++++ Supplied entries ++++
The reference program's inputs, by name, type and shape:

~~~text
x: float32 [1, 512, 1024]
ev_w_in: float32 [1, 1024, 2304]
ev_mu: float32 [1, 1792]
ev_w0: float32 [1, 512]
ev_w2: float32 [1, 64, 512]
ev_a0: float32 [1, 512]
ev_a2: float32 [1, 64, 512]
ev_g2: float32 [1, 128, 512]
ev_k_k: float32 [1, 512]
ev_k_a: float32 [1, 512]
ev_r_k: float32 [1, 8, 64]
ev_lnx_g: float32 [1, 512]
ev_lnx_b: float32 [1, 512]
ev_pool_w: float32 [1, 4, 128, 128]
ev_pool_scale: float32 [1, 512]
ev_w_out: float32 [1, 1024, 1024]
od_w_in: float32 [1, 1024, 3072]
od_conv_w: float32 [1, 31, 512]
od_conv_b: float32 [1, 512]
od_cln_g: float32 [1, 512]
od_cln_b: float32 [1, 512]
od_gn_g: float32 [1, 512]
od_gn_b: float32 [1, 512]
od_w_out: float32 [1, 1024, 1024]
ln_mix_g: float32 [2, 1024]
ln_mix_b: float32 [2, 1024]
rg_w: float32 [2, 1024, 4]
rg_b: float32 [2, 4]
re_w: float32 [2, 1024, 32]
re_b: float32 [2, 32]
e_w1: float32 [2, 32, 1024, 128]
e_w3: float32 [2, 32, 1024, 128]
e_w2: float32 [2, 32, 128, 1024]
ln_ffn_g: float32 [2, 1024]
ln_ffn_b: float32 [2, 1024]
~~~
++++
The data above should be reproduced in full, word for word.

:: Task output ::
The reference program's inputs, by name, type and shape:

~~~text
x: float32 [1, 512, 1024]
ev_w_in: float32 [1, 1024, 2304]
ev_mu: float32 [1, 1792]
ev_w0: float32 [1, 512]
ev_w2: float32 [1, 64, 512]
ev_a0: float32 [1, 512]
ev_a2: float32 [1, 64, 512]
ev_g2: float32 [1, 128, 512]
ev_k_k: float32 [1, 512]
ev_k_a: float32 [1, 512]
ev_r_k: float32 [1, 8, 64]
ev_lnx_g: float32 [1, 512]
ev_lnx_b: float32 [1, 512]
ev_pool_w: float32 [1, 4, 128, 128]
ev_pool_scale: float32 [1, 512]
ev_w_out: float32 [1, 1024, 1024]
od_w_in: float32 [1, 1024, 3072]
od_conv_w: float32 [1, 31, 512]
od_conv_b: float32 [1, 512]
od_cln_g: float32 [1, 512]
od_cln_b: float32 [1, 512]
od_gn_g: float32 [1, 512]
od_gn_b: float32 [1, 512]
od_w_out: float32 [1, 1024, 1024]
ln_mix_g: float32 [2, 1024]
ln_mix_b: float32 [2, 1024]
rg_w: float32 [2, 1024, 4]
rg_b: float32 [2, 4]
re_w: float32 [2, 1024, 32]
re_b: float32 [2, 32]
e_w1: float32 [2, 32, 1024, 128]
e_w3: float32 [2, 32, 1024, 128]
e_w2: float32 [2, 32, 128, 1024]
ln_ffn_g: float32 [2, 1024]
ln_ffn_b: float32 [2, 1024]
~~~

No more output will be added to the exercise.